Work task :: Could you copy every line of the data that contains "wraw"?

Data for review Start Marker

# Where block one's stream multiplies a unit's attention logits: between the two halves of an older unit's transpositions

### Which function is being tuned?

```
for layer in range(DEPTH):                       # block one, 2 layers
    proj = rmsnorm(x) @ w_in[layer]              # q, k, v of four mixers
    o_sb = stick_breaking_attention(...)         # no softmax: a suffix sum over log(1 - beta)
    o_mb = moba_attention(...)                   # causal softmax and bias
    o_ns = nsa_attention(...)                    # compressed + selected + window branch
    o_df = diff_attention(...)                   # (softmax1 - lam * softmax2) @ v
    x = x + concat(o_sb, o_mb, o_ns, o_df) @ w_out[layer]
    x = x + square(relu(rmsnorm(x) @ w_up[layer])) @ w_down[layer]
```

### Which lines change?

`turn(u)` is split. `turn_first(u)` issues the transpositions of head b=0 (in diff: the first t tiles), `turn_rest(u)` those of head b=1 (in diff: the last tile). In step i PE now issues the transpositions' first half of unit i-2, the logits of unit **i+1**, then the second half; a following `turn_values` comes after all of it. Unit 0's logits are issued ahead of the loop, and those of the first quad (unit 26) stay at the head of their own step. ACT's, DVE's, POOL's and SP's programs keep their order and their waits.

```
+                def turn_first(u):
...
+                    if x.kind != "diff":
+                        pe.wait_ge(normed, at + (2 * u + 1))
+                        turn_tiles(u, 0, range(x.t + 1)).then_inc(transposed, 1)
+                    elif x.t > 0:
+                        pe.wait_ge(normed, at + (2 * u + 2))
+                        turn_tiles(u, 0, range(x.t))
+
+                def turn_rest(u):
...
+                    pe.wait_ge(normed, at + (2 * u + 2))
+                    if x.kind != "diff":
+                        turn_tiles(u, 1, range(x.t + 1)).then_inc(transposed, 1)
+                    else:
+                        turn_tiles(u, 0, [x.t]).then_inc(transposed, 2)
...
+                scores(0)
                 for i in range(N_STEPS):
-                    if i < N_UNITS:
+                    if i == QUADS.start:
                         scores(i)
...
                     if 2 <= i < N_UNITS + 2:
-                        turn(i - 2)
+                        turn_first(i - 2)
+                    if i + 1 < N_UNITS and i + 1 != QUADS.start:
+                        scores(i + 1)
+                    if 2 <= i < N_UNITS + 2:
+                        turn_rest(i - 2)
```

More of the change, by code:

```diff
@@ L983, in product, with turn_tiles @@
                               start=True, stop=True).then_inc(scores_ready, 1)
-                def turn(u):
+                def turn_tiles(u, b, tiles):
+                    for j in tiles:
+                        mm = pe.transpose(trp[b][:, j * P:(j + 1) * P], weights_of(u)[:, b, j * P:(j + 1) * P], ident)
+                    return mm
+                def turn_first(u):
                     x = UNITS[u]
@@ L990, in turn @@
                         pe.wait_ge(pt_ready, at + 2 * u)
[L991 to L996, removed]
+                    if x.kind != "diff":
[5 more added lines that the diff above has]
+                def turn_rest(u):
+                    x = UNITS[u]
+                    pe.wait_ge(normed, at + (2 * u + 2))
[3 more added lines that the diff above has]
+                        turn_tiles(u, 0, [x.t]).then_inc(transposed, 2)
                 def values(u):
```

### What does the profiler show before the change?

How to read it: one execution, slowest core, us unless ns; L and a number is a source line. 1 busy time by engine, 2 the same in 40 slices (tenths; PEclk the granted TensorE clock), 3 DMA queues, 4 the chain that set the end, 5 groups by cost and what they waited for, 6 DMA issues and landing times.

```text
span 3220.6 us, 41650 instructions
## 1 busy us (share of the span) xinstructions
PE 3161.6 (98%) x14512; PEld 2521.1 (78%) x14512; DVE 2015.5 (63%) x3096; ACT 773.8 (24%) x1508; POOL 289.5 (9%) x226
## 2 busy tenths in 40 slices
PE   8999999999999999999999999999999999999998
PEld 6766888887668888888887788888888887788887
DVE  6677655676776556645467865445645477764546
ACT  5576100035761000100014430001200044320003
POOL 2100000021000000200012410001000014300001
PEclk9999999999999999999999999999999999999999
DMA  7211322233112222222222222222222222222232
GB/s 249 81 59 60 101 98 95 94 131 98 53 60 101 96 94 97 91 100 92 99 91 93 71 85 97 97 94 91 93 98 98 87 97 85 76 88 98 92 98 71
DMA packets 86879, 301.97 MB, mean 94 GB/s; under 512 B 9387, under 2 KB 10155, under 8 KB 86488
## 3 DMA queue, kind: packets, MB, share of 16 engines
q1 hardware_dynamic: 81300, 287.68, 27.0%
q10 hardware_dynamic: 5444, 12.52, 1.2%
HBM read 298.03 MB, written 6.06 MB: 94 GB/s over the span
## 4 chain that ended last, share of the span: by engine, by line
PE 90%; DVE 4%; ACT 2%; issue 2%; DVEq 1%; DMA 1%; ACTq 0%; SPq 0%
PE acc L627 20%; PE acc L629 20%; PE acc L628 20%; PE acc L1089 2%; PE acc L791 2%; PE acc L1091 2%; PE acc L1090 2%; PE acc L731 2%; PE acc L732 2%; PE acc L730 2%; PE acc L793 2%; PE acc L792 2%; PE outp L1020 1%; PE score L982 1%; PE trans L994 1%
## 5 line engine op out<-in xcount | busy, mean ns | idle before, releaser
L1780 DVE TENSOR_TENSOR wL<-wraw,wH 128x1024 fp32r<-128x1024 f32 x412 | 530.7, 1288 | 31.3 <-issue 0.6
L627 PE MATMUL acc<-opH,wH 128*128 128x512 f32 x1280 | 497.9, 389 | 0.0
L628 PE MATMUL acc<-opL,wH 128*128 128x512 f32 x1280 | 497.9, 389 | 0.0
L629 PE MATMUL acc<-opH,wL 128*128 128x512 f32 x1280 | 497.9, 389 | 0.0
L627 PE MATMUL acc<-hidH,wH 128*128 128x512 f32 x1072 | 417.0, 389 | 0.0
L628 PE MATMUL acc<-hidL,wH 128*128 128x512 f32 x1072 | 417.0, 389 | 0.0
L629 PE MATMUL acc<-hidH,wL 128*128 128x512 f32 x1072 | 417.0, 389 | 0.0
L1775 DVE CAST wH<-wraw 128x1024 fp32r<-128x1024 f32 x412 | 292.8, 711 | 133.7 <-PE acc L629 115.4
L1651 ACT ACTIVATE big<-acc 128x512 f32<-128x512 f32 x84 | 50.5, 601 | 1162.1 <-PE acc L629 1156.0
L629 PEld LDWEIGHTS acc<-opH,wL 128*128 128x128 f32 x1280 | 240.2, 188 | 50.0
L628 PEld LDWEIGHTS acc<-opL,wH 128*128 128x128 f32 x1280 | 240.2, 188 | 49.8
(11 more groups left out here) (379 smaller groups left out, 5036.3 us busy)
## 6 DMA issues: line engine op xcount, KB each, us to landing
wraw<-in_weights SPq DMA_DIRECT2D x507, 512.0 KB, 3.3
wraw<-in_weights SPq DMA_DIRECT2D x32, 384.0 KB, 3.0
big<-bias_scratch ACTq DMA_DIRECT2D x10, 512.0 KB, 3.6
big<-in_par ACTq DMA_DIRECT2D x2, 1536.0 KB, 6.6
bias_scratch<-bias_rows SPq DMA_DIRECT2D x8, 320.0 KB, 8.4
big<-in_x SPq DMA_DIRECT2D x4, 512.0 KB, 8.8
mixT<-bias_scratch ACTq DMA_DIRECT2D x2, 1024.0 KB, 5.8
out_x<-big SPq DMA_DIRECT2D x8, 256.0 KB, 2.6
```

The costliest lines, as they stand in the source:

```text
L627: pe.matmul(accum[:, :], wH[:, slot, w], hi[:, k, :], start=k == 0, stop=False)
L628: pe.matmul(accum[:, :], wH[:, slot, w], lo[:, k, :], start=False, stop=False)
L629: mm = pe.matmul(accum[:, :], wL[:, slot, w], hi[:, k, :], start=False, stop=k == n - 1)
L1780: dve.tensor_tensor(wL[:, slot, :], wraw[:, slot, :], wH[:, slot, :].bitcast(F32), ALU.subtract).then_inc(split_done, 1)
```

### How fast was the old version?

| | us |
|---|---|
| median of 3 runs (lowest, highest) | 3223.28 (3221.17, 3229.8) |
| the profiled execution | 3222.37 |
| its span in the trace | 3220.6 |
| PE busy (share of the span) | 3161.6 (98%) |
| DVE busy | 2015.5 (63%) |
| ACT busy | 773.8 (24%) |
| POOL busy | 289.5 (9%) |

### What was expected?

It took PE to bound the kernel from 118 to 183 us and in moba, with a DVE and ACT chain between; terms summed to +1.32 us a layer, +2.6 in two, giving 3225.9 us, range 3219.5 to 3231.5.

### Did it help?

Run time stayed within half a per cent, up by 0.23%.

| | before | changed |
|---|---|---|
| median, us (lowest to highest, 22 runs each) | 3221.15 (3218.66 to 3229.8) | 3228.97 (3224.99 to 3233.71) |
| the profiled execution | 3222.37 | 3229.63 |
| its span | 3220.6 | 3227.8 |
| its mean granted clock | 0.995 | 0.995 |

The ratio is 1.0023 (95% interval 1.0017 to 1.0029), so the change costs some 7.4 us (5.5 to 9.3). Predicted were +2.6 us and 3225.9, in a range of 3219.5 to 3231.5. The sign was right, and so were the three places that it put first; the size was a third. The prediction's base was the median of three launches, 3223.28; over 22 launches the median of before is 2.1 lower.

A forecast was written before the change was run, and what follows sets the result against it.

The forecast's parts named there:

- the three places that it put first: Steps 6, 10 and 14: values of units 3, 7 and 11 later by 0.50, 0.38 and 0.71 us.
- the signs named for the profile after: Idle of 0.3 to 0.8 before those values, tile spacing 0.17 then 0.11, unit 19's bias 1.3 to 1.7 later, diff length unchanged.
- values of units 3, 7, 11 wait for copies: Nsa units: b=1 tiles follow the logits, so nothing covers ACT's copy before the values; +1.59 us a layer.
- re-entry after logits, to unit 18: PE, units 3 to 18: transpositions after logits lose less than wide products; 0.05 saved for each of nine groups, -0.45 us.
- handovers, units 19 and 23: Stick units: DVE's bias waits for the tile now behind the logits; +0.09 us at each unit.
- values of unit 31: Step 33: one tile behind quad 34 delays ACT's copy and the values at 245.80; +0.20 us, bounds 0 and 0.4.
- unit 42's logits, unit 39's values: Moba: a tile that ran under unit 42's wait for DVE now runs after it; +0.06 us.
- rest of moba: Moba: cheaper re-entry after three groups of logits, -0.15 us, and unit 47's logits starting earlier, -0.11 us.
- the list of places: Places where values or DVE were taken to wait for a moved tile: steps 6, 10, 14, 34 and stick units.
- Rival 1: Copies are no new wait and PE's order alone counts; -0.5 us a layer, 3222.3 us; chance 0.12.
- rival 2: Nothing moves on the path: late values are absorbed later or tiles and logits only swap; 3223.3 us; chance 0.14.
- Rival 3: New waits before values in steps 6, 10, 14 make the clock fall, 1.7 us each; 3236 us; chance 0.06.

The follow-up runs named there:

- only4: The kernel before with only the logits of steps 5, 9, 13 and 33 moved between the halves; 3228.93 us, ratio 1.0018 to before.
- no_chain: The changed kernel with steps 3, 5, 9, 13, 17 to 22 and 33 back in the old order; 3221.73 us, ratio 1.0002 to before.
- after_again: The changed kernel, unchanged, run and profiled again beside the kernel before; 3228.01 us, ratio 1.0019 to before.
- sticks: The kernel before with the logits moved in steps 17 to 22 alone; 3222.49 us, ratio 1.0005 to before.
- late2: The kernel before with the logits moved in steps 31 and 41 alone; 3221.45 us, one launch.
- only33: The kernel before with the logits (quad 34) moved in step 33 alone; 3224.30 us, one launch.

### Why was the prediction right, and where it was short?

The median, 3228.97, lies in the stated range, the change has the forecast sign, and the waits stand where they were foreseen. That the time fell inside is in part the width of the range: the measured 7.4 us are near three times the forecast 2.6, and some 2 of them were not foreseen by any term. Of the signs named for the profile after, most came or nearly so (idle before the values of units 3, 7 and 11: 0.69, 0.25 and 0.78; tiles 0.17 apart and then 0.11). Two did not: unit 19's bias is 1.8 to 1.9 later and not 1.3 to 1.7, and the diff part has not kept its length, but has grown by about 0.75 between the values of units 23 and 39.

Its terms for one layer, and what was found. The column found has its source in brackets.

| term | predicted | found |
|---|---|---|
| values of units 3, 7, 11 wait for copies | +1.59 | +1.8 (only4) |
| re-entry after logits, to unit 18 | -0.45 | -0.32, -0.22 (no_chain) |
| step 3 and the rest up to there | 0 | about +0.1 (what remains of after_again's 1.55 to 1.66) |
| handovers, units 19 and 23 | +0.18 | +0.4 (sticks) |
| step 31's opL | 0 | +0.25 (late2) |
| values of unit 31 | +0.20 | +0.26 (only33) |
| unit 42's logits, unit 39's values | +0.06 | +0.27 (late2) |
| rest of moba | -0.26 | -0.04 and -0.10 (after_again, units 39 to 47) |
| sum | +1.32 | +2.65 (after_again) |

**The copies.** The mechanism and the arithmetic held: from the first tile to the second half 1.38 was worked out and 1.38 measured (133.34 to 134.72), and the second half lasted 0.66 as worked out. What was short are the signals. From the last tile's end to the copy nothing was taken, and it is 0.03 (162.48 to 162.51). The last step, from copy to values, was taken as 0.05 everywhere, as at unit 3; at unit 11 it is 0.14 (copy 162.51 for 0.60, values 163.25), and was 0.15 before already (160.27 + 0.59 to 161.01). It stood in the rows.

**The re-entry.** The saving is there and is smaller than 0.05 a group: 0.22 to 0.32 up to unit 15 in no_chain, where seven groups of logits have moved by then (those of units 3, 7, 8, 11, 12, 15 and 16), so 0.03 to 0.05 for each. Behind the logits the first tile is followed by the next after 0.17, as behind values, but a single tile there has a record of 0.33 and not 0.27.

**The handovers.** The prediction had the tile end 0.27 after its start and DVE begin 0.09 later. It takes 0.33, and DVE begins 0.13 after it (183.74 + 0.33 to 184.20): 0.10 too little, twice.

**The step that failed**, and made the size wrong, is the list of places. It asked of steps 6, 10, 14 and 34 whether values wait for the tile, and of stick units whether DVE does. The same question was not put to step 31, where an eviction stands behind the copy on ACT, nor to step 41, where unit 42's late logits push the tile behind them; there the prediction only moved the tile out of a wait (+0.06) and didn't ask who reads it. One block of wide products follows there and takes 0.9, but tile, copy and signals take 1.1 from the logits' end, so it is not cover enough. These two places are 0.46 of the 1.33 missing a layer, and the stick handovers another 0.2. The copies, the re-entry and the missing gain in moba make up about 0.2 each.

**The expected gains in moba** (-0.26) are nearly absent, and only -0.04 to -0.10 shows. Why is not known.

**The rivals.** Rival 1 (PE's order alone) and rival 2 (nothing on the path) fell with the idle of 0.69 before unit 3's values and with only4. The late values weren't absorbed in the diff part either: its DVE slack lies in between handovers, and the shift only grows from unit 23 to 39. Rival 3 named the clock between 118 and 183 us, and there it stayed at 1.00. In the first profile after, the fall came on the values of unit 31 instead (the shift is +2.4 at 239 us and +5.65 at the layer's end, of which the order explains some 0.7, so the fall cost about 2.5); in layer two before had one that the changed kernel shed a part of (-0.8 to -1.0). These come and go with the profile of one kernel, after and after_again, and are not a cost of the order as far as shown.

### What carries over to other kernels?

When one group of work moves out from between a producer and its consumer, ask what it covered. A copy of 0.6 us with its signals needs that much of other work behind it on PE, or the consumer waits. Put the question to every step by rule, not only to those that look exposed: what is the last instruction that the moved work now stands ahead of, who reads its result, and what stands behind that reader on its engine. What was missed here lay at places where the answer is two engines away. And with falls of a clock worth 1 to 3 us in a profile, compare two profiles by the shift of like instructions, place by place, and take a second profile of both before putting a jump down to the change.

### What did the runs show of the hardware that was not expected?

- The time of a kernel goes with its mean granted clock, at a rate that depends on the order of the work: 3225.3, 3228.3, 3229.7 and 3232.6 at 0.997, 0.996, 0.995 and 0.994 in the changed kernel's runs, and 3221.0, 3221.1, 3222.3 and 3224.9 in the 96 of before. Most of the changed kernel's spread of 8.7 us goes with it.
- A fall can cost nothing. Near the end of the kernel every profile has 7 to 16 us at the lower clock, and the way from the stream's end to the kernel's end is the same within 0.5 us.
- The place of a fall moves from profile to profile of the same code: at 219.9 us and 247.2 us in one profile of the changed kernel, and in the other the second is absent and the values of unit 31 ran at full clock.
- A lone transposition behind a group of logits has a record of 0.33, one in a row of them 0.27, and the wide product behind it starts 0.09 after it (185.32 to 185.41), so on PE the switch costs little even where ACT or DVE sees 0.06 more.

Data for review End Marker

Worked solution ::
L1780 DVE TENSOR_TENSOR wL<-wraw,wH 128x1024 fp32r<-128x1024 f32 x412 | 530.7, 1288 | 31.3 <-issue 0.6
L1775 DVE CAST wH<-wraw 128x1024 fp32r<-128x1024 f32 x412 | 292.8, 711 | 133.7 <-PE acc L629 115.4
wraw<-in_weights SPq DMA_DIRECT2D x507, 512.0 KB, 3.3
wraw<-in_weights SPq DMA_DIRECT2D x32, 384.0 KB, 3.0
L1780: dve.tensor_tensor(wL[:, slot, :], wraw[:, slot, :], wH[:, slot, :].bitcast(F32), ALU.subtract).then_inc(split_done, 1)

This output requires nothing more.